» **EXERCISE DESCRIPTION**:
Please find all lines containing "partitions" in the listing below and copy them.

==== INFORMATION SHOWN

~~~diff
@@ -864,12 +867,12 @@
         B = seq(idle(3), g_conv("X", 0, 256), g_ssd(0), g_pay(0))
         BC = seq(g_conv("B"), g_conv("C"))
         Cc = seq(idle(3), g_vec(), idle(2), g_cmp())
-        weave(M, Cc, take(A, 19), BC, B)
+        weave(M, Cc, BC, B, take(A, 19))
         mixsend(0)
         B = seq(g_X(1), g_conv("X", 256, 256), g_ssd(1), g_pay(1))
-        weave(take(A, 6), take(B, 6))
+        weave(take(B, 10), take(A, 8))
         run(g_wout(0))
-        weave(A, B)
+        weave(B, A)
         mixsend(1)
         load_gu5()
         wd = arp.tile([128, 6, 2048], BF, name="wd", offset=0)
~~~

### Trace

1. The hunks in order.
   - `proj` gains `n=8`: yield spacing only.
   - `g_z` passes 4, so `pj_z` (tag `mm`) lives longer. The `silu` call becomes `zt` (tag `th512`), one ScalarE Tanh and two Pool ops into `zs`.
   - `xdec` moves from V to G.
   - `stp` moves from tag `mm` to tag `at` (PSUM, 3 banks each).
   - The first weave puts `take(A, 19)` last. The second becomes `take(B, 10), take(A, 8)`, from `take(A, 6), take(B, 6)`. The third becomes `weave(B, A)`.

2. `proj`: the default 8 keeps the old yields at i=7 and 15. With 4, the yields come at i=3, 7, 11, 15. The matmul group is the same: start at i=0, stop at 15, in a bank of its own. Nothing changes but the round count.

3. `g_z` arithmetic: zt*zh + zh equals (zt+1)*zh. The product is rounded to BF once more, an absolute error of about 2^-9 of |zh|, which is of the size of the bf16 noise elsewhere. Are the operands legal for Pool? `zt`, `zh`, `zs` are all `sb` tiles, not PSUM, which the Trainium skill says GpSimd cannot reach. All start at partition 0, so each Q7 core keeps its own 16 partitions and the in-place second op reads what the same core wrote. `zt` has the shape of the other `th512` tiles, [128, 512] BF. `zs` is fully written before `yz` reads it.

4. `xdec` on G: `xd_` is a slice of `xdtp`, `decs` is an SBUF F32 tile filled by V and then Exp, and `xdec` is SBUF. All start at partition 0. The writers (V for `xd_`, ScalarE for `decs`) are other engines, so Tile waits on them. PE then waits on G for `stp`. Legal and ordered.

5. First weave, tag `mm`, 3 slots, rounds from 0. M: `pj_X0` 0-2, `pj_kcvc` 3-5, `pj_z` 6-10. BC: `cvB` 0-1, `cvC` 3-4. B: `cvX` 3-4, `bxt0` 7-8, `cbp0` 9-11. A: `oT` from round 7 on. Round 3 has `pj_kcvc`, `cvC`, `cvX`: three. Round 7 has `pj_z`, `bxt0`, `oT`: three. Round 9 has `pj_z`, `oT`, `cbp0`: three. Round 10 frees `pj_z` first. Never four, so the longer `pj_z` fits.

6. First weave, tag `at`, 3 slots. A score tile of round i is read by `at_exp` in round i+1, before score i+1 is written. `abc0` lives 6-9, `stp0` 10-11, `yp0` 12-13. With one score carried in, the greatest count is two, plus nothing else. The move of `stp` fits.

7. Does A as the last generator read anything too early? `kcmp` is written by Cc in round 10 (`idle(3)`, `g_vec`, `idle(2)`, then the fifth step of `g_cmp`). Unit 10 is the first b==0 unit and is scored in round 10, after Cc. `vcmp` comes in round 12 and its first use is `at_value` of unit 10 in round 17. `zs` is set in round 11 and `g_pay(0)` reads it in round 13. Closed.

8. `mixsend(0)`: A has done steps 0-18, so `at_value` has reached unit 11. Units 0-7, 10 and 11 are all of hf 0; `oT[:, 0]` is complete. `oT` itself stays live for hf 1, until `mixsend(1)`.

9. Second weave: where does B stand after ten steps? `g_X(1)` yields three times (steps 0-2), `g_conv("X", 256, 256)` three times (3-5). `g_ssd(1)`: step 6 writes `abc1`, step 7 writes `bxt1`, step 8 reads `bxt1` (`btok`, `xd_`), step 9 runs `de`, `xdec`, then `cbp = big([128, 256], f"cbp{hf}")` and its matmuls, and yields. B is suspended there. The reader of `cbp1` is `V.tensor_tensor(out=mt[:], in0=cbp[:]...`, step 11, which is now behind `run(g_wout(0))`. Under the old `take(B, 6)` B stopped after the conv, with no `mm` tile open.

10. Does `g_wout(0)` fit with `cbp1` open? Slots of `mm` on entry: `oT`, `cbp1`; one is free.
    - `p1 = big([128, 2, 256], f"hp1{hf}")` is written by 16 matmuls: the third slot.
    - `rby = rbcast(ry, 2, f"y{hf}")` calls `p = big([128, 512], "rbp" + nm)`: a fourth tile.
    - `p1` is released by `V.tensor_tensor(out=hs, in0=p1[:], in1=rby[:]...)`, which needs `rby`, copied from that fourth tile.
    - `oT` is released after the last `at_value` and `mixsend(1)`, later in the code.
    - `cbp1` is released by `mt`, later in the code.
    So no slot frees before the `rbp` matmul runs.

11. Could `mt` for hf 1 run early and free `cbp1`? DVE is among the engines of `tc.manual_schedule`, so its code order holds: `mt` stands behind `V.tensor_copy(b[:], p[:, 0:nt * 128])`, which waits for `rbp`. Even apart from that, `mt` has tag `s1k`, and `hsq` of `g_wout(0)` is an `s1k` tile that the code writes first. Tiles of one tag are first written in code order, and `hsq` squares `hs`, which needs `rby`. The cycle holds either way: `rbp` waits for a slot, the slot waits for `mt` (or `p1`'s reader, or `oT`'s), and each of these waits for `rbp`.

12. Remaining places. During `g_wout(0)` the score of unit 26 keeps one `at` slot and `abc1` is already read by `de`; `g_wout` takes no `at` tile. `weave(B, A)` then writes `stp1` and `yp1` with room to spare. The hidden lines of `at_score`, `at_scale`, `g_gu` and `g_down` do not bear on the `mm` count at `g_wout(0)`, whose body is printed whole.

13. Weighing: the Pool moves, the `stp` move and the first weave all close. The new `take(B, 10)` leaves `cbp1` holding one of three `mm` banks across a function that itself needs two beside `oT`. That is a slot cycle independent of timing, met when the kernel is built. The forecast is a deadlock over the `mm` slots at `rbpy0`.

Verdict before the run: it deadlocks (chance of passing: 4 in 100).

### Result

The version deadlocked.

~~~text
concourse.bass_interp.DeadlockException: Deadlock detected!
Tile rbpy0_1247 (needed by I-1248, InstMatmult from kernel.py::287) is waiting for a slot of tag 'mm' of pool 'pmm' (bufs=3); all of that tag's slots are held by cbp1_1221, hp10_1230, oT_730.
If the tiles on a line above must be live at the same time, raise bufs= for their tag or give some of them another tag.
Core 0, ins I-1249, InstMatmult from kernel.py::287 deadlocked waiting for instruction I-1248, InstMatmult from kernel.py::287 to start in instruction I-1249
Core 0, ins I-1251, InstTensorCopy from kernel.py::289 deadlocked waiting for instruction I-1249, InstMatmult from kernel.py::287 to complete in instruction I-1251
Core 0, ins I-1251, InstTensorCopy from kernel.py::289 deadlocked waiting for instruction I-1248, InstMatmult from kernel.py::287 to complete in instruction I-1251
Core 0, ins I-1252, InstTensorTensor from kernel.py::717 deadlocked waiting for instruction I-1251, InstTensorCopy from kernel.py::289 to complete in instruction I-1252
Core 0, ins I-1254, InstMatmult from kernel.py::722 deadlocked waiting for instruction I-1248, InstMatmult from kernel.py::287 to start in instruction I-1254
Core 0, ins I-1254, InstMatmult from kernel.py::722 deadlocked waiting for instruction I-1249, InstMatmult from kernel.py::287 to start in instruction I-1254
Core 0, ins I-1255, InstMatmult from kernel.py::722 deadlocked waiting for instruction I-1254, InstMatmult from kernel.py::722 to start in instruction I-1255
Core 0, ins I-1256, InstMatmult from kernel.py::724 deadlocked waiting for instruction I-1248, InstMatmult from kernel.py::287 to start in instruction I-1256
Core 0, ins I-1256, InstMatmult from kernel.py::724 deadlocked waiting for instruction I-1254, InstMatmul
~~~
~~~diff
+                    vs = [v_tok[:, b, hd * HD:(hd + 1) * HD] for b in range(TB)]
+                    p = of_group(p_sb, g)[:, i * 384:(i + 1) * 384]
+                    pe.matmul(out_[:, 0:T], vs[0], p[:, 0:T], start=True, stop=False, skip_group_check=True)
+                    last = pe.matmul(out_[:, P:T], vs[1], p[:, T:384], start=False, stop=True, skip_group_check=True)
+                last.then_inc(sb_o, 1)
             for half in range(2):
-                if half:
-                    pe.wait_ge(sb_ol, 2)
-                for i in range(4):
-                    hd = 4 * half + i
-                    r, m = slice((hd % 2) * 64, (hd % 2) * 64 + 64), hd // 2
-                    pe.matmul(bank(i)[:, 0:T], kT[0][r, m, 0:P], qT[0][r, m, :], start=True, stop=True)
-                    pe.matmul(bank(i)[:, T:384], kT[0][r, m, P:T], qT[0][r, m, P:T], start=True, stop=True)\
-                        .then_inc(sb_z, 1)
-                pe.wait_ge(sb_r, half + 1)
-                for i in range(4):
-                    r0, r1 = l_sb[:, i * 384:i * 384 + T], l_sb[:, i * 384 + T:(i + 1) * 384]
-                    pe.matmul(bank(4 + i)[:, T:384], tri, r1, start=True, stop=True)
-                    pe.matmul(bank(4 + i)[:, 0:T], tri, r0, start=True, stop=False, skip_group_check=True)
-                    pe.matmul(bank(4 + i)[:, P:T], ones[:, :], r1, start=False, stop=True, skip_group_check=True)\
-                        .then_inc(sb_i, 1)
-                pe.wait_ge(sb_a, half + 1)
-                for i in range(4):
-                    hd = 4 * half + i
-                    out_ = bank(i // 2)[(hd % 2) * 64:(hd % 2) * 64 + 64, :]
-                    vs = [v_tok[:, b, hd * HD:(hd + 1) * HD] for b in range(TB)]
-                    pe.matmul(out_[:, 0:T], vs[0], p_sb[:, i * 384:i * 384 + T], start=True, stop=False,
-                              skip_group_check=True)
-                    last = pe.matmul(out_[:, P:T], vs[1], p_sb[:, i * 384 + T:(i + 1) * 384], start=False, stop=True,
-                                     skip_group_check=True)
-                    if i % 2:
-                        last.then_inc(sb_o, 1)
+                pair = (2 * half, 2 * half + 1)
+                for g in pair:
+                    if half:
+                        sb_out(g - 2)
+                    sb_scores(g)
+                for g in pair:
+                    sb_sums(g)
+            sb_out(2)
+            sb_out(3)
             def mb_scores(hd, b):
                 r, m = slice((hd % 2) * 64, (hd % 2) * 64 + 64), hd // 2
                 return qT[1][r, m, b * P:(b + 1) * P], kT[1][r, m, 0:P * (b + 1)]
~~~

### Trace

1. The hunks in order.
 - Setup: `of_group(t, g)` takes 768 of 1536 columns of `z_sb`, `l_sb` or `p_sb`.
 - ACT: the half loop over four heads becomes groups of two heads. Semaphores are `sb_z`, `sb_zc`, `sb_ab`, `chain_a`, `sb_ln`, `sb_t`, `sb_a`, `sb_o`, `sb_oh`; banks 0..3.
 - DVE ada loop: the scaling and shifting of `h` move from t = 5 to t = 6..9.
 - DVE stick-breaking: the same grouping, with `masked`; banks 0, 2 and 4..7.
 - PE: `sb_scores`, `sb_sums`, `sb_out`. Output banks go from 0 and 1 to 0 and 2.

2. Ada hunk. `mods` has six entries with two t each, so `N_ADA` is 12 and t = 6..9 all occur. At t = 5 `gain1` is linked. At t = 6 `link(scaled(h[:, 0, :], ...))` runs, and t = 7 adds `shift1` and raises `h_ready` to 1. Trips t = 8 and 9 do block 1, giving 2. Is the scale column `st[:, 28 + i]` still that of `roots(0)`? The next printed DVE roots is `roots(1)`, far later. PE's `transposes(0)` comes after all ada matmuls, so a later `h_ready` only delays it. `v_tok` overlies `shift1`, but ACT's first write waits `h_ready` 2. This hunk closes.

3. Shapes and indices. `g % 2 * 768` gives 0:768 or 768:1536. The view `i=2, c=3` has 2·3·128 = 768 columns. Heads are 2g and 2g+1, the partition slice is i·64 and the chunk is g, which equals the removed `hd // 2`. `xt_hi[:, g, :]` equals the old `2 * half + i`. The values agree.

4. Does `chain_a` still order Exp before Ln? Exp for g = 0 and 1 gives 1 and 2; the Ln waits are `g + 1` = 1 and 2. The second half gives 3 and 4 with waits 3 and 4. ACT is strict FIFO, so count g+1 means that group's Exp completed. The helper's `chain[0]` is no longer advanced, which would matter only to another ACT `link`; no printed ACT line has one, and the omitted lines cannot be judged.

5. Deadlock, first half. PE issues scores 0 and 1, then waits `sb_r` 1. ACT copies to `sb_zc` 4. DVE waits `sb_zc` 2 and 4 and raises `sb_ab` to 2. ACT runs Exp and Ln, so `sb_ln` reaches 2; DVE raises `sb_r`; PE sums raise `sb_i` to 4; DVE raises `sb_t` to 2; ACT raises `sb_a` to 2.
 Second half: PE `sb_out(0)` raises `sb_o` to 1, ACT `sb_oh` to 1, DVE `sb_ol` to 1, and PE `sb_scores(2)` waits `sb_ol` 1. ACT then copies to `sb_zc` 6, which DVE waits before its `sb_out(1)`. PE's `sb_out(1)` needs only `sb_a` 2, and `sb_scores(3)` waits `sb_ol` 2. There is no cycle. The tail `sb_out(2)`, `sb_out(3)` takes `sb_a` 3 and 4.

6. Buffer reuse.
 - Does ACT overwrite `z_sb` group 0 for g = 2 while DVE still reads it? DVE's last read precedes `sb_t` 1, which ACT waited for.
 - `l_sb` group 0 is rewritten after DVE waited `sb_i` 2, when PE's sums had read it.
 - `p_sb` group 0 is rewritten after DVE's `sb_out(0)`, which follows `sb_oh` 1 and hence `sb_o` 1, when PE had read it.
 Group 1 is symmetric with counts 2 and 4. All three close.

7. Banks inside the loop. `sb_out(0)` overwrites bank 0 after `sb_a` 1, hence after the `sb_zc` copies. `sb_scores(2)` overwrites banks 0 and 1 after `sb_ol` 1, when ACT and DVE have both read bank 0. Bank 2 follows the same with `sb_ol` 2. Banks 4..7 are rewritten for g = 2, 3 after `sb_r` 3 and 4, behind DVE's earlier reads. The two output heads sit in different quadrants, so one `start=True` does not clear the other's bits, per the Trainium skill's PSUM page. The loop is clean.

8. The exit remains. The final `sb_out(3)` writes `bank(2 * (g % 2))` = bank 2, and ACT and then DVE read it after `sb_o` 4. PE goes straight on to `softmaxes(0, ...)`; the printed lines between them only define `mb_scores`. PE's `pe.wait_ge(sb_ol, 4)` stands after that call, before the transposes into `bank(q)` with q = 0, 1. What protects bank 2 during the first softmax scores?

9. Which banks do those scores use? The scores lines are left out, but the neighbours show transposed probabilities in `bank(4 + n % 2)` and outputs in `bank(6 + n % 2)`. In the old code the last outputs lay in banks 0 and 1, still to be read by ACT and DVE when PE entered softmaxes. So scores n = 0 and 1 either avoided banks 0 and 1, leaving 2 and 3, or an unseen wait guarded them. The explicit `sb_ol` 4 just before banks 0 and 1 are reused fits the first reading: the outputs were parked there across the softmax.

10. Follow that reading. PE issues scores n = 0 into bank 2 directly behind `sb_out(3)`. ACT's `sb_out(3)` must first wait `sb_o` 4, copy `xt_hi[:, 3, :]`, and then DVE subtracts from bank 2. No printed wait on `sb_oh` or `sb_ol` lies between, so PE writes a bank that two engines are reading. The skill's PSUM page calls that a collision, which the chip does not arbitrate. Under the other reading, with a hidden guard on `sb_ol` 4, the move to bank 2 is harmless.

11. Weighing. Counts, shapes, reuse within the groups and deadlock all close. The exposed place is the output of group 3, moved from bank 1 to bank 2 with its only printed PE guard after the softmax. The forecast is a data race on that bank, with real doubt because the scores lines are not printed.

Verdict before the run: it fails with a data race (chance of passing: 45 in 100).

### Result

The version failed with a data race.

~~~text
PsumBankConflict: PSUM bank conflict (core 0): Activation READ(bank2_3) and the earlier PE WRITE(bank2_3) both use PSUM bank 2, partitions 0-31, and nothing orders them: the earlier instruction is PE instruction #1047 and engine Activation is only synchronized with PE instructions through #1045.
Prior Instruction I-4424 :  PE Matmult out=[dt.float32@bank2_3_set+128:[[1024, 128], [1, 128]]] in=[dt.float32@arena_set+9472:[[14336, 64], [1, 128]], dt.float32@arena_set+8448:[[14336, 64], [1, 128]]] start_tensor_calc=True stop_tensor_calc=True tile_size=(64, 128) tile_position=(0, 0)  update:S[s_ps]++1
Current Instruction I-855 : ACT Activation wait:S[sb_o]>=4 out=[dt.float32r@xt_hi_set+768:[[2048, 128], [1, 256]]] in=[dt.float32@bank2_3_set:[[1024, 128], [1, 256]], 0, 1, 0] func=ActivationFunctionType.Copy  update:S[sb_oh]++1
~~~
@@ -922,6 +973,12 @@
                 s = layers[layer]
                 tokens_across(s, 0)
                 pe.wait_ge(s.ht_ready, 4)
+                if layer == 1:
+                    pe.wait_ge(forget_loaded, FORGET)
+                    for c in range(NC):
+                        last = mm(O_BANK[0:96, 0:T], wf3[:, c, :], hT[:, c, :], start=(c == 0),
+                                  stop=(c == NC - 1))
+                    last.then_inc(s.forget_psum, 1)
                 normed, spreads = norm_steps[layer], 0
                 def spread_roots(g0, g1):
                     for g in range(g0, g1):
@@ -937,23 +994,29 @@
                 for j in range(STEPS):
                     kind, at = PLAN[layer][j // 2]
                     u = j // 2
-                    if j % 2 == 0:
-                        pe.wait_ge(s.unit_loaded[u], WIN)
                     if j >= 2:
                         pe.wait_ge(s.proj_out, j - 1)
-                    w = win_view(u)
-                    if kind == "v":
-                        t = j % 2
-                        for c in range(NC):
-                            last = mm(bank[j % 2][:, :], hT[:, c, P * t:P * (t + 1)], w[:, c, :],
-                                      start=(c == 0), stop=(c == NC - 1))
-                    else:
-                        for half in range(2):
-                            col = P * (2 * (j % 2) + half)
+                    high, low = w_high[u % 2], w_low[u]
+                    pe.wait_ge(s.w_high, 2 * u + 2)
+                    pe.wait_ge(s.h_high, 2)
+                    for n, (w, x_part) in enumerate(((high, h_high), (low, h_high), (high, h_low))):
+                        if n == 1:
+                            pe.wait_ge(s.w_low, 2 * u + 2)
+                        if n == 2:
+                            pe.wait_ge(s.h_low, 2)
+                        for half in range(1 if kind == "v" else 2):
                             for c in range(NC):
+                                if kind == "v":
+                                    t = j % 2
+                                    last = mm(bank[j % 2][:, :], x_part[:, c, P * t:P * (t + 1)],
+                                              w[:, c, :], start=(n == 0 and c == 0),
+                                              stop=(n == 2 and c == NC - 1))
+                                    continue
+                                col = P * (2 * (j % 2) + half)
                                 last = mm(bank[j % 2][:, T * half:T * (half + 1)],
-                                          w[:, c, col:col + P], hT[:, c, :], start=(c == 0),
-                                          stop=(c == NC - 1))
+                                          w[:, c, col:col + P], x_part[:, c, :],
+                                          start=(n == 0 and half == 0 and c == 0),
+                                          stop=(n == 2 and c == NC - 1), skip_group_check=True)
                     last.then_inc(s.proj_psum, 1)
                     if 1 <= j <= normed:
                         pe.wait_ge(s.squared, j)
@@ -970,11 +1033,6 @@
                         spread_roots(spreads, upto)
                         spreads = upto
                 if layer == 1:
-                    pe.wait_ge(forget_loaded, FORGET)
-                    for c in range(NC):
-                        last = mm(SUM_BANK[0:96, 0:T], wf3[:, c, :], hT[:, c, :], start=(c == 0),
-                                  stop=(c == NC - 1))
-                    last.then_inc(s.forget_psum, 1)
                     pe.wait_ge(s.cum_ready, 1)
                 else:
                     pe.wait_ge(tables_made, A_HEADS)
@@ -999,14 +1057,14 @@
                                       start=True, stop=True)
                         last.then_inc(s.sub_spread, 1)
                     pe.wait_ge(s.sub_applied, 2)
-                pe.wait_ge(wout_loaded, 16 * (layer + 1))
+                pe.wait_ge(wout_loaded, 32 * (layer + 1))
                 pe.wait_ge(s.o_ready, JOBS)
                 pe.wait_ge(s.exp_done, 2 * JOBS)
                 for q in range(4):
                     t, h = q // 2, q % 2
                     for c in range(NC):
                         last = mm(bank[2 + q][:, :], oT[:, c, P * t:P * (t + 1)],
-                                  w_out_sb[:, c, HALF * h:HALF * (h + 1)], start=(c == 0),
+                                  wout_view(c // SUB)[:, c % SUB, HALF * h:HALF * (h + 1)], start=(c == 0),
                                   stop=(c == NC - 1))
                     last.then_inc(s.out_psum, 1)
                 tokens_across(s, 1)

========

» **ANSWER TO THIS TASK**:
3. `g_z` arithmetic: zt*zh + zh equals (zt+1)*zh. The product is rounded to BF once more, an absolute error of about 2^-9 of |zh|, which is of the size of the bf16 noise elsewhere. Are the operands legal for Pool? `zt`, `zh`, `zs` are all `sb` tiles, not PSUM, which the Trainium skill says GpSimd cannot reach. All start at partition 0, so each Q7 core keeps its own 16 partitions and the in-place second op reads what the same core wrote. `zt` has the shape of the other `th512` tiles, [128, 512] BF. `zs` is fully written before `yz` reads it.
PsumBankConflict: PSUM bank conflict (core 0): Activation READ(bank2_3) and the earlier PE WRITE(bank2_3) both use PSUM bank 2, partitions 0-31, and nothing orders them: the earlier instruction is PE instruction #1047 and engine Activation is only synchronized with PE instructions through #1045.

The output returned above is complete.